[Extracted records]
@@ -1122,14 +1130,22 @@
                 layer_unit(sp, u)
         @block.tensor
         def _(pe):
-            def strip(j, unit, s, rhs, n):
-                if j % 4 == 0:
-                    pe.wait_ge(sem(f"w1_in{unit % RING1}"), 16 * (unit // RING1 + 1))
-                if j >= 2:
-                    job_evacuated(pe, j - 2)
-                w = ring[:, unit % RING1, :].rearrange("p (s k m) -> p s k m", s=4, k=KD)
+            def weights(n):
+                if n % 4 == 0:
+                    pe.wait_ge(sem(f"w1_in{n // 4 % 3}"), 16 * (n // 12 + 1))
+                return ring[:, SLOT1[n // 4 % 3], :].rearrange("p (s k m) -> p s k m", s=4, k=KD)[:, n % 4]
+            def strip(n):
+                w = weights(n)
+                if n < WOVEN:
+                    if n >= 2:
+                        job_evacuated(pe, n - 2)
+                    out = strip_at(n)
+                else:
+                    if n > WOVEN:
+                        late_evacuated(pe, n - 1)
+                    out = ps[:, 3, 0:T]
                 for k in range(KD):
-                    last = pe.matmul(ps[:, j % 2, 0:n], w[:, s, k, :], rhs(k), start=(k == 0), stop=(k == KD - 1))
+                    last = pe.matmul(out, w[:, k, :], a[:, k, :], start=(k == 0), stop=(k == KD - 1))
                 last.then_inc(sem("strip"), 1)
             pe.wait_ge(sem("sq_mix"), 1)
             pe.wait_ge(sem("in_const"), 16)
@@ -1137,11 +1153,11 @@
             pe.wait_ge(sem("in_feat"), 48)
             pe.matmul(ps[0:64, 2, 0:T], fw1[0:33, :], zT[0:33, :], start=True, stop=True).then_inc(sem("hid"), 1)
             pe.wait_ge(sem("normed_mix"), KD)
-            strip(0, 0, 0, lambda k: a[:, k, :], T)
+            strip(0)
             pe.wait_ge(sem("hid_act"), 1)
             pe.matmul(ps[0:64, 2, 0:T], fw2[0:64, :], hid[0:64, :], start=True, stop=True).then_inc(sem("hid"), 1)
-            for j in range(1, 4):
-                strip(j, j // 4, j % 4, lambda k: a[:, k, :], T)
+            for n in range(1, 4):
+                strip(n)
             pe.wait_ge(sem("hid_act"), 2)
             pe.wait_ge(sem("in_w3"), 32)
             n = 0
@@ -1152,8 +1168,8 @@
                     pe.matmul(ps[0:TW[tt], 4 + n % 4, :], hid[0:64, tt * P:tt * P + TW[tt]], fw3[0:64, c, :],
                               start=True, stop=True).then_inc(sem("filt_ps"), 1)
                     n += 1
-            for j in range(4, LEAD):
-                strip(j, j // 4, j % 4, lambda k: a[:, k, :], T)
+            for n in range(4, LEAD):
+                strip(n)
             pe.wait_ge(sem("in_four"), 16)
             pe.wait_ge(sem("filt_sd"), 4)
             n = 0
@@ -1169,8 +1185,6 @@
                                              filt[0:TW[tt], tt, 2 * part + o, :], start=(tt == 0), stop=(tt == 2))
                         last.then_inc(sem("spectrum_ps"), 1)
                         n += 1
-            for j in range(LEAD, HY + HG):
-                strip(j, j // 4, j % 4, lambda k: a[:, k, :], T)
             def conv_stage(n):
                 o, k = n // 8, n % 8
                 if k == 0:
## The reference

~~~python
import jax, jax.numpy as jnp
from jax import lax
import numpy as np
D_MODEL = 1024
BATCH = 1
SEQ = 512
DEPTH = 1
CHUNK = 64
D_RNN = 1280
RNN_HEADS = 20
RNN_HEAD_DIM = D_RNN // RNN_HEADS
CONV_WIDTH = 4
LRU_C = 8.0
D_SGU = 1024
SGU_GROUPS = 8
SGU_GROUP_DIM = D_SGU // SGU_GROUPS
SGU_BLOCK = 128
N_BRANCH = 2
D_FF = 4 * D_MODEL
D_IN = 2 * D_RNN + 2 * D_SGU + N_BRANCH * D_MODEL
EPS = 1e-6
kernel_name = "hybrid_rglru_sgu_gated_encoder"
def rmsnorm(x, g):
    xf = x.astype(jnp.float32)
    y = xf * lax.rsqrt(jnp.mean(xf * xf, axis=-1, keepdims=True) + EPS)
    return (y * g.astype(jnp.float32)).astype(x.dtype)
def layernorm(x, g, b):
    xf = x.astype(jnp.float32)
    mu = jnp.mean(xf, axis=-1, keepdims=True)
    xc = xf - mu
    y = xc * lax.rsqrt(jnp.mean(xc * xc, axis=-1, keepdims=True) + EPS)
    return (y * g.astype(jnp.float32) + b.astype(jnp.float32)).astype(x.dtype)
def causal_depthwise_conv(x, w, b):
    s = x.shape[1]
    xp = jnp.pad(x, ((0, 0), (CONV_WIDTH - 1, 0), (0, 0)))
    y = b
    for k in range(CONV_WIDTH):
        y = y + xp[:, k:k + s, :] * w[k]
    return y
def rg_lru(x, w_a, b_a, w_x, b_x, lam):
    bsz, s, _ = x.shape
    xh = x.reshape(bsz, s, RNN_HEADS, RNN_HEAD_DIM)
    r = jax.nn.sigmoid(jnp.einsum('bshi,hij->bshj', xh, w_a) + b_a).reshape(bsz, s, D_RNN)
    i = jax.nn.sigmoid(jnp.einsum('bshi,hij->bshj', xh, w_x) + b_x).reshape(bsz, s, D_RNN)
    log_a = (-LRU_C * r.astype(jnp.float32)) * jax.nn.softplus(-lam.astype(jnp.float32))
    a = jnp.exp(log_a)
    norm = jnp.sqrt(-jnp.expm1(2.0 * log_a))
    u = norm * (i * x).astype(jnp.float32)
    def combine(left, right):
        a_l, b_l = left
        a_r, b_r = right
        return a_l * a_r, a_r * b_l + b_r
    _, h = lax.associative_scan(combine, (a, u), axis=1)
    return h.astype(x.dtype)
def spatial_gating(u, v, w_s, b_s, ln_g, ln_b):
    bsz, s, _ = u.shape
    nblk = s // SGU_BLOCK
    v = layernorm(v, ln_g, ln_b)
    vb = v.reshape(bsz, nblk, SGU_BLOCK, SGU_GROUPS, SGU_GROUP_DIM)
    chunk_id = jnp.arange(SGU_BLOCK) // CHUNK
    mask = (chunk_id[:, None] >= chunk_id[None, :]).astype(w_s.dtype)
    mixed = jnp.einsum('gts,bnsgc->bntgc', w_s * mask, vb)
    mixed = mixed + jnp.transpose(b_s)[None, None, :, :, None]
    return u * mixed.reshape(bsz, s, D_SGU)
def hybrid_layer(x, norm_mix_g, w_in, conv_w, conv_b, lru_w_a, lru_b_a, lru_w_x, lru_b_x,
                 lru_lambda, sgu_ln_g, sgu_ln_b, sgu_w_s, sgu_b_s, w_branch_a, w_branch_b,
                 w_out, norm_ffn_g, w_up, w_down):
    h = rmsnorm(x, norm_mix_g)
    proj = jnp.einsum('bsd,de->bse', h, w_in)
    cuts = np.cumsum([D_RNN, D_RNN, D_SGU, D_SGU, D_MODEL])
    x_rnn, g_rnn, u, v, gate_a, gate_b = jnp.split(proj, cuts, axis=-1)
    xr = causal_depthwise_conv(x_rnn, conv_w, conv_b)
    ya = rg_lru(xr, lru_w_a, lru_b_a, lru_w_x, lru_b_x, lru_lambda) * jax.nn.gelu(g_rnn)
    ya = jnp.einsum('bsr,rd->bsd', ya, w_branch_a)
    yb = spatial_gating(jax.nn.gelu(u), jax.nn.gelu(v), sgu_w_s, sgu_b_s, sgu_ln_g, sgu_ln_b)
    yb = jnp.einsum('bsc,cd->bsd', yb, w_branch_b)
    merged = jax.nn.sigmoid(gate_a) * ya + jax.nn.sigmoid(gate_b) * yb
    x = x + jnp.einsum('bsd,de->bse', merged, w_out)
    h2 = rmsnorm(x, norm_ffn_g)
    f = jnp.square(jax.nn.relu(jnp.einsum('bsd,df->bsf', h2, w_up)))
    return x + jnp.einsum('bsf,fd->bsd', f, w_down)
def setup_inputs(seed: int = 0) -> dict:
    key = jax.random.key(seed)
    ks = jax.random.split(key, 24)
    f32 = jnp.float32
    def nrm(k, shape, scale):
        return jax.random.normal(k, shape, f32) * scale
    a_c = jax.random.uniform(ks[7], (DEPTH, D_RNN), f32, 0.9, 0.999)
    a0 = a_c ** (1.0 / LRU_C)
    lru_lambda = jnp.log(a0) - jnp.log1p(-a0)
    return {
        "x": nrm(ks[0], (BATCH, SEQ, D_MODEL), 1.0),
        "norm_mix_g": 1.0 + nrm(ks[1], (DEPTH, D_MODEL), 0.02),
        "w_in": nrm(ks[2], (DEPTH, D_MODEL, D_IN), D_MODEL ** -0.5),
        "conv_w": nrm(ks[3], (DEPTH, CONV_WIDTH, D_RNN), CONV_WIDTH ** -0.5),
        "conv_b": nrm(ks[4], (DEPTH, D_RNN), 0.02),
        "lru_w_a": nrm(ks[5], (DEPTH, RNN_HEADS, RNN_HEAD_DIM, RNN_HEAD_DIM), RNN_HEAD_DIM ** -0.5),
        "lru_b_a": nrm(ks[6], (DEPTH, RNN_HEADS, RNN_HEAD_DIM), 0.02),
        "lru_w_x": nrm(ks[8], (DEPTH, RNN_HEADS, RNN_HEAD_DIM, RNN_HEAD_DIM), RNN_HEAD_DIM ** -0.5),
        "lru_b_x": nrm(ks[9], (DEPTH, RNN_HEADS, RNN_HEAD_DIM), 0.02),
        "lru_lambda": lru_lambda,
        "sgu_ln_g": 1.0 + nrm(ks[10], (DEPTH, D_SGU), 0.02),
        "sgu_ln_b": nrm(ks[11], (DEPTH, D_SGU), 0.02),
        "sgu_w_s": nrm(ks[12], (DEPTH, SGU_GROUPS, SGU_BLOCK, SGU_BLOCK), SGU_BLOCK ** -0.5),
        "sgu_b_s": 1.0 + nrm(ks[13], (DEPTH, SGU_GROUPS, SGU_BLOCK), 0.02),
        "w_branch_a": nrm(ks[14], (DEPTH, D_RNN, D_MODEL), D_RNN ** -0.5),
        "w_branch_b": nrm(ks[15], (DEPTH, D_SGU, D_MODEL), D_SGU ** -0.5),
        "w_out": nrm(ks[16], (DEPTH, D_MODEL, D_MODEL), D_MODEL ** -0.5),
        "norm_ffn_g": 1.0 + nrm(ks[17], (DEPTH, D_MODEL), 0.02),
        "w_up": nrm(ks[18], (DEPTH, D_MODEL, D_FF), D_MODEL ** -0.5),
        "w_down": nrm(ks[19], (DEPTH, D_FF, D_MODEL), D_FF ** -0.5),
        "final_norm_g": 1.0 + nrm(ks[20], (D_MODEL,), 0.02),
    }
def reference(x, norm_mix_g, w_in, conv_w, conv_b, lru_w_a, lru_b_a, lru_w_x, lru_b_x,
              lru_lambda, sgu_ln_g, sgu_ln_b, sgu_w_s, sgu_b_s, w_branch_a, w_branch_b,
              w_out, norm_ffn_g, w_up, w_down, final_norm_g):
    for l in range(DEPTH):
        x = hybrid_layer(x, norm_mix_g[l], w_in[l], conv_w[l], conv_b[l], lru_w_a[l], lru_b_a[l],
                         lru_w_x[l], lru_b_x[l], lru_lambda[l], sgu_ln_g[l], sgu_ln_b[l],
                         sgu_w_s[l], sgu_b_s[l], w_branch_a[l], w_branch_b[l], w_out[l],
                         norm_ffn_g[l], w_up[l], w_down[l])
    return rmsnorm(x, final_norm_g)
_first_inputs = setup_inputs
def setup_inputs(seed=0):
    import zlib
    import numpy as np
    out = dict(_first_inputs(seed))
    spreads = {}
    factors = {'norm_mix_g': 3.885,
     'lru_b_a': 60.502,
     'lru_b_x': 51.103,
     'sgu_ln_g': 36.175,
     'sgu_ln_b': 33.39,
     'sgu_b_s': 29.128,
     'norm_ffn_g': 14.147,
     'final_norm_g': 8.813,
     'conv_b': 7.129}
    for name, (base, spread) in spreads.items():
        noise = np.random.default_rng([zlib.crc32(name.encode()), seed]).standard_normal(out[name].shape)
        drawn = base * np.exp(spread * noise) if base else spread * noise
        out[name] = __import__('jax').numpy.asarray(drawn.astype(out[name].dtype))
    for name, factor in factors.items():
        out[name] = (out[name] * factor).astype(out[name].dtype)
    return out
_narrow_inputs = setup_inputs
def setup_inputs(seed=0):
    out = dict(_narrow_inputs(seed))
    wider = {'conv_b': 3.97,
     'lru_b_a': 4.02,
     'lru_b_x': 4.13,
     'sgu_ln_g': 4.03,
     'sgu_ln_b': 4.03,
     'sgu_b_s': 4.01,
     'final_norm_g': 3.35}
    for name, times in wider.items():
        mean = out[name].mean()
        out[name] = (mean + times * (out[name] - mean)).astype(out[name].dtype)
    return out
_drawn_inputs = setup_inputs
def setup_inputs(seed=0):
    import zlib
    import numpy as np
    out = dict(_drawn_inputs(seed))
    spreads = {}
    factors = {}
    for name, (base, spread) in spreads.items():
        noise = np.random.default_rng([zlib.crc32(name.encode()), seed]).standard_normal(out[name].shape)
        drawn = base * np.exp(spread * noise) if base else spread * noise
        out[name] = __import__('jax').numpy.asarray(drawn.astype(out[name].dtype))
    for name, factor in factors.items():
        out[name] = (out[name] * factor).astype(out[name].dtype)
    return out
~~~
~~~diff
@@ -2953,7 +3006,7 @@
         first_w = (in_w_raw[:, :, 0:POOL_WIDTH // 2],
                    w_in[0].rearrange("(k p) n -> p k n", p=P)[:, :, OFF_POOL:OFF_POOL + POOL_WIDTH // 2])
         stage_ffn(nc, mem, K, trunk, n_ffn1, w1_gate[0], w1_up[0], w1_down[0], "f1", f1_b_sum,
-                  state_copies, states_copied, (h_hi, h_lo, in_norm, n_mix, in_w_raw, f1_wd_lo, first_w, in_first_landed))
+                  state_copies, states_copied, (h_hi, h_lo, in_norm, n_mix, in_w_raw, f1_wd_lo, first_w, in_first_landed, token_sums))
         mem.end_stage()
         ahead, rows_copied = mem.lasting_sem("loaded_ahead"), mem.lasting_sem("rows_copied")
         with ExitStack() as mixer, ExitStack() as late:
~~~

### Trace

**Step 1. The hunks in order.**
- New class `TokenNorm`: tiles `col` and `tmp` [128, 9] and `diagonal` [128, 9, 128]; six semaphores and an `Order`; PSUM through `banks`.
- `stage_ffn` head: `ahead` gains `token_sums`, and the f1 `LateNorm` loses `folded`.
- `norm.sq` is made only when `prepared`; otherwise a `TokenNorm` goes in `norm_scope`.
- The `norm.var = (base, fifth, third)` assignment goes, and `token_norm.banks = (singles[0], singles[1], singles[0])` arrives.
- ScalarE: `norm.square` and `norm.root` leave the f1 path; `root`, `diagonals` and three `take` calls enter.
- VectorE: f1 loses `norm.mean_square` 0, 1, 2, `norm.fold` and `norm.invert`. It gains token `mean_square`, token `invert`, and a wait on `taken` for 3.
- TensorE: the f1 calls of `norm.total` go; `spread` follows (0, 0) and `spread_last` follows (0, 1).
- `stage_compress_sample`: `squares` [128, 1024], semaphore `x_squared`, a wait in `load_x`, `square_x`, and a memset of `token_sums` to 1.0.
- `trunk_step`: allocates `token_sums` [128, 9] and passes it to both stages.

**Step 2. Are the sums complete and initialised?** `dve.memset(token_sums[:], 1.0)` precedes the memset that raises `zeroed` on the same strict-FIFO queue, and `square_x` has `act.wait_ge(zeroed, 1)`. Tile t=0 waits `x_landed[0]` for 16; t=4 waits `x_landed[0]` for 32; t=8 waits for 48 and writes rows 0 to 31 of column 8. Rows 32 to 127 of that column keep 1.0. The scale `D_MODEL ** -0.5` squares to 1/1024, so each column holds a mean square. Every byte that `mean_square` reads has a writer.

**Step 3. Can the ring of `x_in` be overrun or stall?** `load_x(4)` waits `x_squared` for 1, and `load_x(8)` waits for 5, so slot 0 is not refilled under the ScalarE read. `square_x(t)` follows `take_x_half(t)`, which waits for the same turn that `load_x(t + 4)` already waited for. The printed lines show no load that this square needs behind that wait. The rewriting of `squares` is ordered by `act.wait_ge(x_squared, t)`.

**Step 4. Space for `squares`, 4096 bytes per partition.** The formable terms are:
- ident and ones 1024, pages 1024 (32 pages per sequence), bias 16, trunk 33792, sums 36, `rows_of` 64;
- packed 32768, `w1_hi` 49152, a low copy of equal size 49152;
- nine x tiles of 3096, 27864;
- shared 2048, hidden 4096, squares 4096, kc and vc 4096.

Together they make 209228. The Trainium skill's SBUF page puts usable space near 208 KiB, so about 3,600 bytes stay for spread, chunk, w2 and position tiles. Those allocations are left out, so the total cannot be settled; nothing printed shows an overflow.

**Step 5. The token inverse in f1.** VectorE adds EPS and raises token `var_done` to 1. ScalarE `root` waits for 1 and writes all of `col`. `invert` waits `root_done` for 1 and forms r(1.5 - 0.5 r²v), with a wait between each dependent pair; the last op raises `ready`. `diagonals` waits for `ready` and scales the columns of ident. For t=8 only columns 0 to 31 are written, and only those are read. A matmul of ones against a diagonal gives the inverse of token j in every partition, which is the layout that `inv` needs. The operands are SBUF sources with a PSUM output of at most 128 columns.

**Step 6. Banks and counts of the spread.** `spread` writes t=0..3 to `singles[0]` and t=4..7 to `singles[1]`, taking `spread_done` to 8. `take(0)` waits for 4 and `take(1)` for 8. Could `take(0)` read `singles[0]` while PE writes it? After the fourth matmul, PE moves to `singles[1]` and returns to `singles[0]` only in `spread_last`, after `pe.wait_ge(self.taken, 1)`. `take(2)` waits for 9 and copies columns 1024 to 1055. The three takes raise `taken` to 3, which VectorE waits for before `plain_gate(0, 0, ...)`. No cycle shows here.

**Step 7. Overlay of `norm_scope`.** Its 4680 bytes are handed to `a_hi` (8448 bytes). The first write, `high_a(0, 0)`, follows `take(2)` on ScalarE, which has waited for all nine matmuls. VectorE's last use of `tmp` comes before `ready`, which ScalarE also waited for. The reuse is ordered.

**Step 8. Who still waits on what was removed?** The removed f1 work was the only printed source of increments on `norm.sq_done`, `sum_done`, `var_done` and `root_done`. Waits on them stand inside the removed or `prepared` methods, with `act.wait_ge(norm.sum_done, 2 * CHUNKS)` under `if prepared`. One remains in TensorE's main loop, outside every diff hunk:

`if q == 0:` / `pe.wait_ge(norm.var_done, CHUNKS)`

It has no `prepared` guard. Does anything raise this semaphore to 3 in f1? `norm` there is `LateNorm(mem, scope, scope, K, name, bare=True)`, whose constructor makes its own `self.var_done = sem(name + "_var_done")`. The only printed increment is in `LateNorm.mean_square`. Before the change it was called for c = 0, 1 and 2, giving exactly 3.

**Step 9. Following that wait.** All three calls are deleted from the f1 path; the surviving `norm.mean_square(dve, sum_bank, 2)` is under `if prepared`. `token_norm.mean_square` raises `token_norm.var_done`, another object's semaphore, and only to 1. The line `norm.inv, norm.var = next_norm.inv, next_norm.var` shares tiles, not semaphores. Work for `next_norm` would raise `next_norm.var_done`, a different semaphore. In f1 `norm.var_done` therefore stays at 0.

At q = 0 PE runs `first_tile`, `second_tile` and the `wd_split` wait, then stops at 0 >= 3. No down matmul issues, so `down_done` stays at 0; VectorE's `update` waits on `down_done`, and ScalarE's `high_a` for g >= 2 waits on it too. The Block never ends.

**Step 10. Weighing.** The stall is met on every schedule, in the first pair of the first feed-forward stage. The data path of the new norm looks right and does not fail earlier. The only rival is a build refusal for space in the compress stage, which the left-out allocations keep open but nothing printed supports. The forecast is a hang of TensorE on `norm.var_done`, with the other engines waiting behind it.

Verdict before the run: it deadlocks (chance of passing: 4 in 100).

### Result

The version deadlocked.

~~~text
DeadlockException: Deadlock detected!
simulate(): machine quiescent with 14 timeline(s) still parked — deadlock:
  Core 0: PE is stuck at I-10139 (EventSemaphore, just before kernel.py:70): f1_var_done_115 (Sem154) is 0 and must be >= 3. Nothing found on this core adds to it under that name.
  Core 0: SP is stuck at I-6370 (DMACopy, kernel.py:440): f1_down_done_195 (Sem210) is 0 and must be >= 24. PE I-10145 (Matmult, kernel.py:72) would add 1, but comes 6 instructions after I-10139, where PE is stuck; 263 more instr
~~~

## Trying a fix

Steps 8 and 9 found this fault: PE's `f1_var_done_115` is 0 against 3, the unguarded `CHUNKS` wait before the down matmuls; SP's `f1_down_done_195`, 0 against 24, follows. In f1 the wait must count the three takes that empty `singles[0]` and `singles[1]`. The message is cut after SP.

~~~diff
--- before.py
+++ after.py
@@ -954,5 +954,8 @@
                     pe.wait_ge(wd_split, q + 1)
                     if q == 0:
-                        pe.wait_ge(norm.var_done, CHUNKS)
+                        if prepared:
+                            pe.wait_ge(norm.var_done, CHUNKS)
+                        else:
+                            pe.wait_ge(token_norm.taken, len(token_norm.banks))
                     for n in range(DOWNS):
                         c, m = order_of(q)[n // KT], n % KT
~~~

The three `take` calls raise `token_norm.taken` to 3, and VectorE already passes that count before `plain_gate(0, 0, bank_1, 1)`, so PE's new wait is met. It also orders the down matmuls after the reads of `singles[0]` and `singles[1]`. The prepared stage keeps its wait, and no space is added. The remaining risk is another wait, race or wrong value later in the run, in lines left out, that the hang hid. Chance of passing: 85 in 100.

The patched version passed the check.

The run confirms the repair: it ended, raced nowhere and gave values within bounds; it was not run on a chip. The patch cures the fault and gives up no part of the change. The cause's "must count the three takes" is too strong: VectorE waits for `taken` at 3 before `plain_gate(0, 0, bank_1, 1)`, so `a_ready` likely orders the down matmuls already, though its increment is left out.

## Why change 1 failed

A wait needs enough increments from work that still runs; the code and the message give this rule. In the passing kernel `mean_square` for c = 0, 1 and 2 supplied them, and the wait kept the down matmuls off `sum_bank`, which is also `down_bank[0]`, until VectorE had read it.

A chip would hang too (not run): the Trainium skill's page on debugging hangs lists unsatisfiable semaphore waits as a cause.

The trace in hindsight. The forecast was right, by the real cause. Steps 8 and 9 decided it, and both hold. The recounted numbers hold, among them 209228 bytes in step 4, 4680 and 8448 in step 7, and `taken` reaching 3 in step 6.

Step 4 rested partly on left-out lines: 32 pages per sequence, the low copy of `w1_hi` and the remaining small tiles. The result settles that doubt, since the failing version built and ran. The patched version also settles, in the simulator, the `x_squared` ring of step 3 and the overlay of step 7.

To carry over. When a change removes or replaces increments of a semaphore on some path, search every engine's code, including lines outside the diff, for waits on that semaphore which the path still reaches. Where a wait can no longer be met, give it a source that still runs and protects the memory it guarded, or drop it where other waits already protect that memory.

_EXERCISE_
What are the lines, exactly as written above, from the line with "equal size 49152;" to the line with "Together they make", both included? Output only those.

_WORKED SOLUTION_
- packed 32768, `w1_hi` 49152, a low copy of equal size 49152;
- nine x tiles of 3096, 27864;
- shared 2048, hidden 4096, squares 4096, kc and vc 4096.

Together they make 209228. The Trainium skill's SBUF page puts usable space near 208 KiB, so about 3,600 bytes stay for spread, chunk, w2 and position tiles. Those allocations are left out, so the total cannot be settled; nothing printed shows an overflow.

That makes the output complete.